Task statement -
Please write out the listing beneath this sentence exactly, from its first line to the line with "- Vector's later", and stop there.
"""
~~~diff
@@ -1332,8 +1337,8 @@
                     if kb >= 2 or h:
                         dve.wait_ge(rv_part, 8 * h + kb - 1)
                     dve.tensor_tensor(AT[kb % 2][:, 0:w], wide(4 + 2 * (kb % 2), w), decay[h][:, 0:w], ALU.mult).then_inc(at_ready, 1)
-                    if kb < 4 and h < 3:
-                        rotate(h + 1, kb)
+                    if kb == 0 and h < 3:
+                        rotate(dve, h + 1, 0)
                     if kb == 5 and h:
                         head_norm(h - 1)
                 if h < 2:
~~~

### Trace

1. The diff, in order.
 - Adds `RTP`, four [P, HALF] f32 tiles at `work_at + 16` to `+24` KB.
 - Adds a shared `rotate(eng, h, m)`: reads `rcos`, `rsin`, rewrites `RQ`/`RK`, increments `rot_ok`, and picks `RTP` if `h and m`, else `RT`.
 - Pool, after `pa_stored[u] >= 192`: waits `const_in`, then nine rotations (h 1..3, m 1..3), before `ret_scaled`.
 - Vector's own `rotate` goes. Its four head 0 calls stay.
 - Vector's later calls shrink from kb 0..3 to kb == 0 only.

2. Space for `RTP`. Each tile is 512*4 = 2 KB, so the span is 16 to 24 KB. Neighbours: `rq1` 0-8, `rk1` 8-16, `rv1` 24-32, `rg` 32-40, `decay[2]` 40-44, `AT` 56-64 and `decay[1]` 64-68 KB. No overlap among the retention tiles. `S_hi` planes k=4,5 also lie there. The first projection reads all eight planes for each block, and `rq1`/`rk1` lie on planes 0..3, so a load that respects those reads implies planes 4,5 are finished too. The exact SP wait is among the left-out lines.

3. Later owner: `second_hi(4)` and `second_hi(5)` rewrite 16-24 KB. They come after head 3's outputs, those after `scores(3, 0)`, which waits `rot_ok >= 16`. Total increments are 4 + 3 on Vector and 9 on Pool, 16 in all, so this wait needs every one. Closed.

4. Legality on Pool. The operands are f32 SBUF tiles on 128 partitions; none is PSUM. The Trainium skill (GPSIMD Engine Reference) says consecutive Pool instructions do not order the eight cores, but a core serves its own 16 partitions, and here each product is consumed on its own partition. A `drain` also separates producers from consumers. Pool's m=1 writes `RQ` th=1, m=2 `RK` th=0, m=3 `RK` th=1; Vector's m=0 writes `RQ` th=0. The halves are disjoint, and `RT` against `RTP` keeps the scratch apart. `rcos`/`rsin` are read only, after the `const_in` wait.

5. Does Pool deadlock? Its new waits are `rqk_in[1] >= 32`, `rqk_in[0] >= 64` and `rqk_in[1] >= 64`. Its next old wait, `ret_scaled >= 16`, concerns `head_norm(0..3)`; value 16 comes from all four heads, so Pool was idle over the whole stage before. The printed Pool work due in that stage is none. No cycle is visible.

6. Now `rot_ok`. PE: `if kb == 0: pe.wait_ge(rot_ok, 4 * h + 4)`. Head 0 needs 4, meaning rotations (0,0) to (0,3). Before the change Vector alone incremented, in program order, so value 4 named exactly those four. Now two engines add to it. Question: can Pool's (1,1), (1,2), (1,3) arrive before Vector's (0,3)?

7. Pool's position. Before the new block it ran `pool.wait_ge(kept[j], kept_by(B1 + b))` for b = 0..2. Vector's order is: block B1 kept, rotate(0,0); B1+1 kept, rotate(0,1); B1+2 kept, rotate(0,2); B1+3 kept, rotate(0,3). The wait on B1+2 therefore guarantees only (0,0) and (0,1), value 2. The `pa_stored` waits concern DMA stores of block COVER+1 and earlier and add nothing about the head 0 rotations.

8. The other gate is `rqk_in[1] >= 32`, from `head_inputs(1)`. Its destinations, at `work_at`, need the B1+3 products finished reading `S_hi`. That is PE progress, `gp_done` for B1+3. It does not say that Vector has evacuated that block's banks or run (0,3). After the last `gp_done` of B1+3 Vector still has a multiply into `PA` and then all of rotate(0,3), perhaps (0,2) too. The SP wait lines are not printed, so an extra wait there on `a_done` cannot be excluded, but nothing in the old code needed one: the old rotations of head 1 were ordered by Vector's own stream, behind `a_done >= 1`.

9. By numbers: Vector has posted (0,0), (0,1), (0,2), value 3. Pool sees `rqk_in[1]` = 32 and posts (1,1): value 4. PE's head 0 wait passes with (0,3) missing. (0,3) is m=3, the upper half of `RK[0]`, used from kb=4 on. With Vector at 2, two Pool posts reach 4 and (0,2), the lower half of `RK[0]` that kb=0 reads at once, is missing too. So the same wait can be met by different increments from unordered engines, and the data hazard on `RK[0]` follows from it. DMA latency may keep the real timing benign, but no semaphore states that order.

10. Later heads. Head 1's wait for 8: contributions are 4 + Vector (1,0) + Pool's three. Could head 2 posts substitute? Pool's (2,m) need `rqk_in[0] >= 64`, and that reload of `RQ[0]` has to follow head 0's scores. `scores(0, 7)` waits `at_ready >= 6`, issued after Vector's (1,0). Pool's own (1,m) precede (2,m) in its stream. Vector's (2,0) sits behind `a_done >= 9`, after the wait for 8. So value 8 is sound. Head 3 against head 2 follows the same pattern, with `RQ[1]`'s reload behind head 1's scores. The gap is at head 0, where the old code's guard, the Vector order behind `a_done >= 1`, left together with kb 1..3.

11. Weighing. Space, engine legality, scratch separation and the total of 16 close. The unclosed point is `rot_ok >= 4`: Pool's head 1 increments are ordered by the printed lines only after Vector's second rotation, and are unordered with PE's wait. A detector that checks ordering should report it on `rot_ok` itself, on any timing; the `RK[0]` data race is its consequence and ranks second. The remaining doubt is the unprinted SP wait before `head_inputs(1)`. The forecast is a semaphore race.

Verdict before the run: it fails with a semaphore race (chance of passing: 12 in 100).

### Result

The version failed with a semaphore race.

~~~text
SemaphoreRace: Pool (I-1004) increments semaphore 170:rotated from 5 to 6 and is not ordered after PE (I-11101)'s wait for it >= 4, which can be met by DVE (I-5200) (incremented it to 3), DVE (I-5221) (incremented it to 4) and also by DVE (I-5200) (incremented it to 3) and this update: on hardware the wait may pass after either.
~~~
"""
Written answer -
~~~diff
@@ -1332,8 +1337,8 @@
                     if kb >= 2 or h:
                         dve.wait_ge(rv_part, 8 * h + kb - 1)
                     dve.tensor_tensor(AT[kb % 2][:, 0:w], wide(4 + 2 * (kb % 2), w), decay[h][:, 0:w], ALU.mult).then_inc(at_ready, 1)
-                    if kb < 4 and h < 3:
-                        rotate(h + 1, kb)
+                    if kb == 0 and h < 3:
+                        rotate(dve, h + 1, 0)
                     if kb == 5 and h:
                         head_norm(h - 1)
                 if h < 2:
~~~

### Trace

1. The diff, in order.
 - Adds `RTP`, four [P, HALF] f32 tiles at `work_at + 16` to `+24` KB.
 - Adds a shared `rotate(eng, h, m)`: reads `rcos`, `rsin`, rewrites `RQ`/`RK`, increments `rot_ok`, and picks `RTP` if `h and m`, else `RT`.
 - Pool, after `pa_stored[u] >= 192`: waits `const_in`, then nine rotations (h 1..3, m 1..3), before `ret_scaled`.
 - Vector's own `rotate` goes. Its four head 0 calls stay.
 - Vector's later calls shrink from kb 0..3 to kb == 0 only.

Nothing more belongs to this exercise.